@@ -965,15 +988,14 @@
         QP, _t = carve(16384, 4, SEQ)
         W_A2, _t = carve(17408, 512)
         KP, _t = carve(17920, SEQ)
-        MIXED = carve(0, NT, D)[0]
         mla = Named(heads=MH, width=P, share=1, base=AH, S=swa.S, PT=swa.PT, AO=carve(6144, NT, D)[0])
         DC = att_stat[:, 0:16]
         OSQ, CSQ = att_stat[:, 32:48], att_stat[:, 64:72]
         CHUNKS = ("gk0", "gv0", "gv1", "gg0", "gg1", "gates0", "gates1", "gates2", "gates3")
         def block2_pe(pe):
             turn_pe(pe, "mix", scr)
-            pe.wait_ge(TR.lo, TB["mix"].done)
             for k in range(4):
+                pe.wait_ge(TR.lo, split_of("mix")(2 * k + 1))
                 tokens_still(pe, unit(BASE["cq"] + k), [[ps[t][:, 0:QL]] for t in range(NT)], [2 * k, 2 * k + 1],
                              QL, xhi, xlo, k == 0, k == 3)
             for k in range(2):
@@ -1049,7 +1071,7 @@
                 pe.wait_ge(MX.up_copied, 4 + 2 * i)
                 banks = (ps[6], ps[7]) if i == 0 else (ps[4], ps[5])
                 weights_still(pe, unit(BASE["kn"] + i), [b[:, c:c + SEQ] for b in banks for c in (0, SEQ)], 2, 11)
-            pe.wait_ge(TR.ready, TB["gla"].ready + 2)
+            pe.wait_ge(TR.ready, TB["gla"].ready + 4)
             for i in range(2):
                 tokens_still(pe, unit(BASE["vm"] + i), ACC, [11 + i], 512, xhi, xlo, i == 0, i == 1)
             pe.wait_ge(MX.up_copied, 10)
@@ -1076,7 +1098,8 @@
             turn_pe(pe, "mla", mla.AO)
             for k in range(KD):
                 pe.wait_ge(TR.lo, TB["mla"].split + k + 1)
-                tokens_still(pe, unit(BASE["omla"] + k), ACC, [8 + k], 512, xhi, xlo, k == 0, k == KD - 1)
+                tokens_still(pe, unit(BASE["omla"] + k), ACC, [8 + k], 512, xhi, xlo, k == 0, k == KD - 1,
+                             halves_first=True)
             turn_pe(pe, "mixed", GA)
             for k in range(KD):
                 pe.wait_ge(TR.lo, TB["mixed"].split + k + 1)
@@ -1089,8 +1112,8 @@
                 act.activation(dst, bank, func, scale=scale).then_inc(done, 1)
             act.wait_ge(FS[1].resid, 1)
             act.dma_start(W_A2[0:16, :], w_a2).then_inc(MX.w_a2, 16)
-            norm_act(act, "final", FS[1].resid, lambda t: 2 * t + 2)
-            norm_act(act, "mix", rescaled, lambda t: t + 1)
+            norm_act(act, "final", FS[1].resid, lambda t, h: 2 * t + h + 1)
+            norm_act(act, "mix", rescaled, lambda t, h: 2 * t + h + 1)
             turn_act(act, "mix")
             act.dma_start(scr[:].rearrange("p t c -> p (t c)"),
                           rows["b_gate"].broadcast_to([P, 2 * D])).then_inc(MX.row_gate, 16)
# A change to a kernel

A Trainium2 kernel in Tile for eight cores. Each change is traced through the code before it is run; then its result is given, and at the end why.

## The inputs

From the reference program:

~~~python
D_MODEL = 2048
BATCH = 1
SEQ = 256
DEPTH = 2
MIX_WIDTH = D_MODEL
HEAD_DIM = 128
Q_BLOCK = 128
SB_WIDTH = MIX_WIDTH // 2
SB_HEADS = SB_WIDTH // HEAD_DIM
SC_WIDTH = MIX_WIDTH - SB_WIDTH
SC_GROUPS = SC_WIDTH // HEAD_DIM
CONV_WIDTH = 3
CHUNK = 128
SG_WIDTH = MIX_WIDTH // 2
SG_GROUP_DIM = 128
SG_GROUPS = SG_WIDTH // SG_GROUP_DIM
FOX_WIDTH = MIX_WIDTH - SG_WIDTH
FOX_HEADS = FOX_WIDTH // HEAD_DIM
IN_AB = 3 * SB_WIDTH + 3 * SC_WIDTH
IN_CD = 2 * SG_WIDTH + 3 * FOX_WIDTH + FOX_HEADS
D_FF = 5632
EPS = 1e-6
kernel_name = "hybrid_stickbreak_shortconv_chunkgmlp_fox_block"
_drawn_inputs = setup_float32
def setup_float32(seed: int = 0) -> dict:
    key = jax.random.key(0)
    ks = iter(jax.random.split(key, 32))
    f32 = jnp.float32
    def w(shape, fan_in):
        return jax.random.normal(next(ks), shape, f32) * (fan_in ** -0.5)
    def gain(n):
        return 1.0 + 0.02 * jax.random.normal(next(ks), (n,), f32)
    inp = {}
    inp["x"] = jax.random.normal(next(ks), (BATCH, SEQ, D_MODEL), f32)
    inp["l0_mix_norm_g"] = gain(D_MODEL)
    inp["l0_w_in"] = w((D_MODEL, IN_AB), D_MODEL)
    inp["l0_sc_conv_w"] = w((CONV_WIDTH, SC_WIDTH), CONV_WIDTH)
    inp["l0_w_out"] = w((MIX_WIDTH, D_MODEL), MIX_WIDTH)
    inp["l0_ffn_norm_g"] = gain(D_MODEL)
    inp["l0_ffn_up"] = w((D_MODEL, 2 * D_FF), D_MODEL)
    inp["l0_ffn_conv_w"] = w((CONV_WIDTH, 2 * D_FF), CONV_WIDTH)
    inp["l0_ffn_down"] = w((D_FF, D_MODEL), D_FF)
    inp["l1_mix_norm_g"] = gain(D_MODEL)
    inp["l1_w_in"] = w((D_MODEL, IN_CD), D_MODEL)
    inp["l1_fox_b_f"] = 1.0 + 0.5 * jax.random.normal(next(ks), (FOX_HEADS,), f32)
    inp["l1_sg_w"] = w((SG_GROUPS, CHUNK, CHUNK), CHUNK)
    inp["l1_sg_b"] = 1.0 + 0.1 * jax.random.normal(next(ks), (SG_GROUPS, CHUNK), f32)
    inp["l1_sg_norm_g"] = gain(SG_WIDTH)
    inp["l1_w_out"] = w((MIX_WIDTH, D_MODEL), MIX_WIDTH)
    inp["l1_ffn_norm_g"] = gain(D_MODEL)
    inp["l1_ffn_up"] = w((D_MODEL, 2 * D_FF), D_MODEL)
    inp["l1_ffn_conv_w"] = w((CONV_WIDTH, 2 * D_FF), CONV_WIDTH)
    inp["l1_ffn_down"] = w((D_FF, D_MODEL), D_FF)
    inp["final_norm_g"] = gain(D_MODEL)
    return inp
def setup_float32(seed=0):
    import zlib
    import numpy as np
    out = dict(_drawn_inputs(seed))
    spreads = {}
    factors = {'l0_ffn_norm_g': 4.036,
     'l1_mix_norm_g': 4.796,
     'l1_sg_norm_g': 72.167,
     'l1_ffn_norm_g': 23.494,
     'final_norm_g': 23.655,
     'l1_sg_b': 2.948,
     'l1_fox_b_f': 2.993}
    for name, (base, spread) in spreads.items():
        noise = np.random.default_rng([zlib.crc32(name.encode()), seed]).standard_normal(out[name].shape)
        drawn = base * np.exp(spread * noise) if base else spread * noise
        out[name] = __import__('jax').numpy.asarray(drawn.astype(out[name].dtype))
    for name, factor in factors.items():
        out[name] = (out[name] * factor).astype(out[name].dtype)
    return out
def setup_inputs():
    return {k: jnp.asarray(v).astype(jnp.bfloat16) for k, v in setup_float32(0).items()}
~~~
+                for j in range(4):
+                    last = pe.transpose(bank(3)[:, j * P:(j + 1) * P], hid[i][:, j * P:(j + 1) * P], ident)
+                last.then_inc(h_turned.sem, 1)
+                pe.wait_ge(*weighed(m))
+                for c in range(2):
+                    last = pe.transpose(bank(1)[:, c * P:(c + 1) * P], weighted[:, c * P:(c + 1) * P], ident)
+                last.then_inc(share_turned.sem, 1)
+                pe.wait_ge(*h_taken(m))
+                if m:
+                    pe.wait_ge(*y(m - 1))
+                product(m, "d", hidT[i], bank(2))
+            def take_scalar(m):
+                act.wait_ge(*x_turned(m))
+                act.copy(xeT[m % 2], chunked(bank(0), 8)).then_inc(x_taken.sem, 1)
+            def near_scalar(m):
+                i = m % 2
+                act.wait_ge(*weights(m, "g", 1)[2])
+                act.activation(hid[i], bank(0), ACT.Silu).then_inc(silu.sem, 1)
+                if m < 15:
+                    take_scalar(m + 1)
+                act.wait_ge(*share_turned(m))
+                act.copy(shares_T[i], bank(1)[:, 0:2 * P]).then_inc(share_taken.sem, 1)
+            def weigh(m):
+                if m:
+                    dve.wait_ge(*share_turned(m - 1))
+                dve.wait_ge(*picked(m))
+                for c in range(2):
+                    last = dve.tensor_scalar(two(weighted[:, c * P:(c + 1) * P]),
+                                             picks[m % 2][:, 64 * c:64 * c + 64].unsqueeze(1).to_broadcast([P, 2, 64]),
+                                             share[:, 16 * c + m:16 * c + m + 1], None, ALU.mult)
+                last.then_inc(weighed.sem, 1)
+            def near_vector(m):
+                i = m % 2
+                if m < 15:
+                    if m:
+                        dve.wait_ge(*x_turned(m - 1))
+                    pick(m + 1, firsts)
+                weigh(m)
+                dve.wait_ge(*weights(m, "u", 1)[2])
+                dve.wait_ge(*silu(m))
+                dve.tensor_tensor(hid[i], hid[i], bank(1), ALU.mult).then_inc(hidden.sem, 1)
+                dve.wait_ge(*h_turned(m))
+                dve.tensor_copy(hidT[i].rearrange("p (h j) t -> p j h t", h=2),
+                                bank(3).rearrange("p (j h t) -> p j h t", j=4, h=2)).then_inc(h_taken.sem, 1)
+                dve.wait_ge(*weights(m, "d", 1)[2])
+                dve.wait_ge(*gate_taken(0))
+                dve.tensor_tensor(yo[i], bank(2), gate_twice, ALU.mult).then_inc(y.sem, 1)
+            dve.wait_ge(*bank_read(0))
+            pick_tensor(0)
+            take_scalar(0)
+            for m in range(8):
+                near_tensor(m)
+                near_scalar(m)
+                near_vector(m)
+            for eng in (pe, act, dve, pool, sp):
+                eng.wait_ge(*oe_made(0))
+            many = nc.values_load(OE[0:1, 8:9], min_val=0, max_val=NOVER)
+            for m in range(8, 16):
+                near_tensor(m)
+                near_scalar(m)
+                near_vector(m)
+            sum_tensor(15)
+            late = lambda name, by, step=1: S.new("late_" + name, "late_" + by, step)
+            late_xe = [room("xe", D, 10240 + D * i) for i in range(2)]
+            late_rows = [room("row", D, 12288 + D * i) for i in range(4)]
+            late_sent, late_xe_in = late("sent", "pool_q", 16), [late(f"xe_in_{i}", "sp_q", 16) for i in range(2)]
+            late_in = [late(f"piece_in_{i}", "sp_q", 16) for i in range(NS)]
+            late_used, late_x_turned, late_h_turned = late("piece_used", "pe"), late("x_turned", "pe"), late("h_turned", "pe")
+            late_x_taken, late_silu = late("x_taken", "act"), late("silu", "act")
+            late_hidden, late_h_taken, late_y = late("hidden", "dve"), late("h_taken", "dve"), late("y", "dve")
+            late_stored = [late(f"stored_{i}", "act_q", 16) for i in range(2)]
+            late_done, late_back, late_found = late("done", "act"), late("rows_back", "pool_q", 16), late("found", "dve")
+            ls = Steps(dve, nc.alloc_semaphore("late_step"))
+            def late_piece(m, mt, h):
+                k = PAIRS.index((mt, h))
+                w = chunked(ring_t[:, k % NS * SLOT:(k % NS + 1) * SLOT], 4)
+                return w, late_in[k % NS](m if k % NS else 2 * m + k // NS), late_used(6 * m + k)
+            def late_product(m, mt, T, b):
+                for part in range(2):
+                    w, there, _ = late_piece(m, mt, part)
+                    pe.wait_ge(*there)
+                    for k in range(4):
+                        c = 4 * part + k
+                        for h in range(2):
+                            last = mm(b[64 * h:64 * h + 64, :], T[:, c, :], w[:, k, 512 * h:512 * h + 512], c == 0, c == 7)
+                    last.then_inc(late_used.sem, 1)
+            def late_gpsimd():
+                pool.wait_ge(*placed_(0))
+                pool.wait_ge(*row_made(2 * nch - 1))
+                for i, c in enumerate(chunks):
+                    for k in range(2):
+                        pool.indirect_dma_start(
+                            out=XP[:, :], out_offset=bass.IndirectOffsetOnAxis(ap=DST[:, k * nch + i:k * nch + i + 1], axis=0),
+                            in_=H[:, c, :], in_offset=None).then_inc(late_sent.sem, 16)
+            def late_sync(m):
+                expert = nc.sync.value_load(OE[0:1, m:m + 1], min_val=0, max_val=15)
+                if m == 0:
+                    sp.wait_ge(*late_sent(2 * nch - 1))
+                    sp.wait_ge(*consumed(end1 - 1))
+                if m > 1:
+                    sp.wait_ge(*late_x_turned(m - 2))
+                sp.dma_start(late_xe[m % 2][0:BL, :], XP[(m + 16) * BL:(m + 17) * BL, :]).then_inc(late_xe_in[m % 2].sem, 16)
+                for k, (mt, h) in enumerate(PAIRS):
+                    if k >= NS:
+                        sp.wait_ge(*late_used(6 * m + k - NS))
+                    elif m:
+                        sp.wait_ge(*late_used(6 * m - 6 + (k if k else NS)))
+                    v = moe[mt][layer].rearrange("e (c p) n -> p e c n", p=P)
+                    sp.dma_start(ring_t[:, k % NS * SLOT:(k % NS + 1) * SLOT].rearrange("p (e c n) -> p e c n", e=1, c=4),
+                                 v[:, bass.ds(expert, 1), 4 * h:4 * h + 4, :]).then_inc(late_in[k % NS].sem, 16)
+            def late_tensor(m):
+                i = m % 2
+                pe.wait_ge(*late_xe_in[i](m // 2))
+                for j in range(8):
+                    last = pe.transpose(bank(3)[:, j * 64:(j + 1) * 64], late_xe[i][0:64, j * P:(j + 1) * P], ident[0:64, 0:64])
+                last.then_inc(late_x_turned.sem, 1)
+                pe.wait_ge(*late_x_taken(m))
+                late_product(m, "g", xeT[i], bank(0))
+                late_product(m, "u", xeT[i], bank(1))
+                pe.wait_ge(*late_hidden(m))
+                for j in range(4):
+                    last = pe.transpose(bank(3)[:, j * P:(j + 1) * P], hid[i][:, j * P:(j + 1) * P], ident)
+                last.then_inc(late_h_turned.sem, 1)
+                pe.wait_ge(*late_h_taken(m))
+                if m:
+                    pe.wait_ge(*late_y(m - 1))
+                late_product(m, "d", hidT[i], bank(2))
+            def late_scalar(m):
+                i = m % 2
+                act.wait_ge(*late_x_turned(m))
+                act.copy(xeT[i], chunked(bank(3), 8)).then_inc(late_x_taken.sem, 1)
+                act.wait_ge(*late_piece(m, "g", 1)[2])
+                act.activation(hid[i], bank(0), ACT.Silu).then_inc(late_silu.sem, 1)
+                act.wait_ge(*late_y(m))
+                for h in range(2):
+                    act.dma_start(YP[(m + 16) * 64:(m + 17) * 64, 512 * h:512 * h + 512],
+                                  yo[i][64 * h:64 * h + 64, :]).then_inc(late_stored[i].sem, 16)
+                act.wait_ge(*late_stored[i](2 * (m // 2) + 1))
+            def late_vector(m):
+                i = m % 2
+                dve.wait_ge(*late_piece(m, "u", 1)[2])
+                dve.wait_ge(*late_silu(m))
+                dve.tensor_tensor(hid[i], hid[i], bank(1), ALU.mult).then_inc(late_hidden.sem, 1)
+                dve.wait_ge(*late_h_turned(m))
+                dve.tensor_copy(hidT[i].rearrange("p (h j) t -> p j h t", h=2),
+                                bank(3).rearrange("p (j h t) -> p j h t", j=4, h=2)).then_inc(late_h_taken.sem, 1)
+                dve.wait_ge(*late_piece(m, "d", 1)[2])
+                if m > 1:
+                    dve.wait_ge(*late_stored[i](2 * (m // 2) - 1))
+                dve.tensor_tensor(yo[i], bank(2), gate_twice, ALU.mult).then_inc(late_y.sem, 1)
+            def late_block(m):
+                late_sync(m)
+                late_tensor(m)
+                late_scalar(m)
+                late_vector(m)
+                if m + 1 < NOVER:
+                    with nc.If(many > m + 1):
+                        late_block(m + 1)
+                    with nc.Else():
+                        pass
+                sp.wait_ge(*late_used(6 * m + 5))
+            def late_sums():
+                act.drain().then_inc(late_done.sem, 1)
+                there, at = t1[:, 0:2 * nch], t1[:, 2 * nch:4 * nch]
*****
AIM OF THE TASK: Your answer must be an exact transcription of the lines from the one containing "sp.wait_ge(*late_used(6 * m + 5))" through the last line of the records above, and nothing else.

OUTPUT OF THE EXERCISE:
+                sp.wait_ge(*late_used(6 * m + 5))
+            def late_sums():
+                act.drain().then_inc(late_done.sem, 1)
+                there, at = t1[:, 0:2 * nch], t1[:, 2 * nch:4 * nch]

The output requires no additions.